Your task:
Please copy out each line of the listing that contains the word "base".

Data provided:
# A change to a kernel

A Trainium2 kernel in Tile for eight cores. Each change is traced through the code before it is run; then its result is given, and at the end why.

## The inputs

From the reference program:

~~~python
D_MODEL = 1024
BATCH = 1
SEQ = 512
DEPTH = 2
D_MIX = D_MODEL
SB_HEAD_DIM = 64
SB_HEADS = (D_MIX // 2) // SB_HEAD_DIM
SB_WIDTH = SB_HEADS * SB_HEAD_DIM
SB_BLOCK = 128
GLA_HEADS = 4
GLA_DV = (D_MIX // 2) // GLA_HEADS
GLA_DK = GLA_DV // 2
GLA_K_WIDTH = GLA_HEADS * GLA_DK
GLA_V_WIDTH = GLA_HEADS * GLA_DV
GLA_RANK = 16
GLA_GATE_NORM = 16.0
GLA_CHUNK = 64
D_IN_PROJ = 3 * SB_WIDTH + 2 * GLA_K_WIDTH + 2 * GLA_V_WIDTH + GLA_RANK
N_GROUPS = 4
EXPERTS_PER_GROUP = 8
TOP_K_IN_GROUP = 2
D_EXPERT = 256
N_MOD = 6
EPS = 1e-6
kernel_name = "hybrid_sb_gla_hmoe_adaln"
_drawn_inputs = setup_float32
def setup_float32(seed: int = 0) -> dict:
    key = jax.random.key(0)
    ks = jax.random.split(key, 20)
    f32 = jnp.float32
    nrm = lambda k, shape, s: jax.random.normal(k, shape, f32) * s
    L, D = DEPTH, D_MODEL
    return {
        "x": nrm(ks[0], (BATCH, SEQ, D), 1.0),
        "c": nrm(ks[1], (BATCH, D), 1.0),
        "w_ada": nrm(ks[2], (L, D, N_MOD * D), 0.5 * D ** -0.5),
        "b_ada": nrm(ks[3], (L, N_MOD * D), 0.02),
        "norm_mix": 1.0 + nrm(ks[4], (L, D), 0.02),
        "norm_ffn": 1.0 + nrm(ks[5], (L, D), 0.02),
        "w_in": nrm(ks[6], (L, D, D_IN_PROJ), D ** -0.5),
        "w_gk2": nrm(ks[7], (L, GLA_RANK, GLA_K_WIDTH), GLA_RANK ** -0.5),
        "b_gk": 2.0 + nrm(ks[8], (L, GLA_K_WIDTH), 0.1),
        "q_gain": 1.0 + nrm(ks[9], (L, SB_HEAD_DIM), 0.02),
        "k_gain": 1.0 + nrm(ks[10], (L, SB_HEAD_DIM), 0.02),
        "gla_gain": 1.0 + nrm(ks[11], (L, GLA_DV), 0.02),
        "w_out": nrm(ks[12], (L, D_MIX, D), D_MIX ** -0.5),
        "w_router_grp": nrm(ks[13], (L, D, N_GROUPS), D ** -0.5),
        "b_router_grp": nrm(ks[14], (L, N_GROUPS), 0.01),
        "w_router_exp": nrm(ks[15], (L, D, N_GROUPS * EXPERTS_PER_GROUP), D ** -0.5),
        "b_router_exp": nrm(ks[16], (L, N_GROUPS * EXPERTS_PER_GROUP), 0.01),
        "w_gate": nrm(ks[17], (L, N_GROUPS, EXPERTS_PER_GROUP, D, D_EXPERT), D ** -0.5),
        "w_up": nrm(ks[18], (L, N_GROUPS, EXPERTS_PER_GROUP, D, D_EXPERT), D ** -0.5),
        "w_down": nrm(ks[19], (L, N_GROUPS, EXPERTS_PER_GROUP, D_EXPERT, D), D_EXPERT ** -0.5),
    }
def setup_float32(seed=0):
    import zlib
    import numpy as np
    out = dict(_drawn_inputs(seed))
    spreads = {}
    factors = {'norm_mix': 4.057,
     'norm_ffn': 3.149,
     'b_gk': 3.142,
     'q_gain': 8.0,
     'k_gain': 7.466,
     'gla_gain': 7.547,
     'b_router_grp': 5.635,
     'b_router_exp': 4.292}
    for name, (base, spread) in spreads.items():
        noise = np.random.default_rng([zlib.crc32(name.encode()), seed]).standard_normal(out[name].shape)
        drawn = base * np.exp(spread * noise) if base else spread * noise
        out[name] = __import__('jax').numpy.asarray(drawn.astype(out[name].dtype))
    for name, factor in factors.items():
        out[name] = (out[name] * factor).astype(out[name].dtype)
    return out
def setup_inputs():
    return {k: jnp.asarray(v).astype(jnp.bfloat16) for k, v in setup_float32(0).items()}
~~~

Response to this exercise:
    for name, (base, spread) in spreads.items():
        drawn = base * np.exp(spread * noise) if base else spread * noise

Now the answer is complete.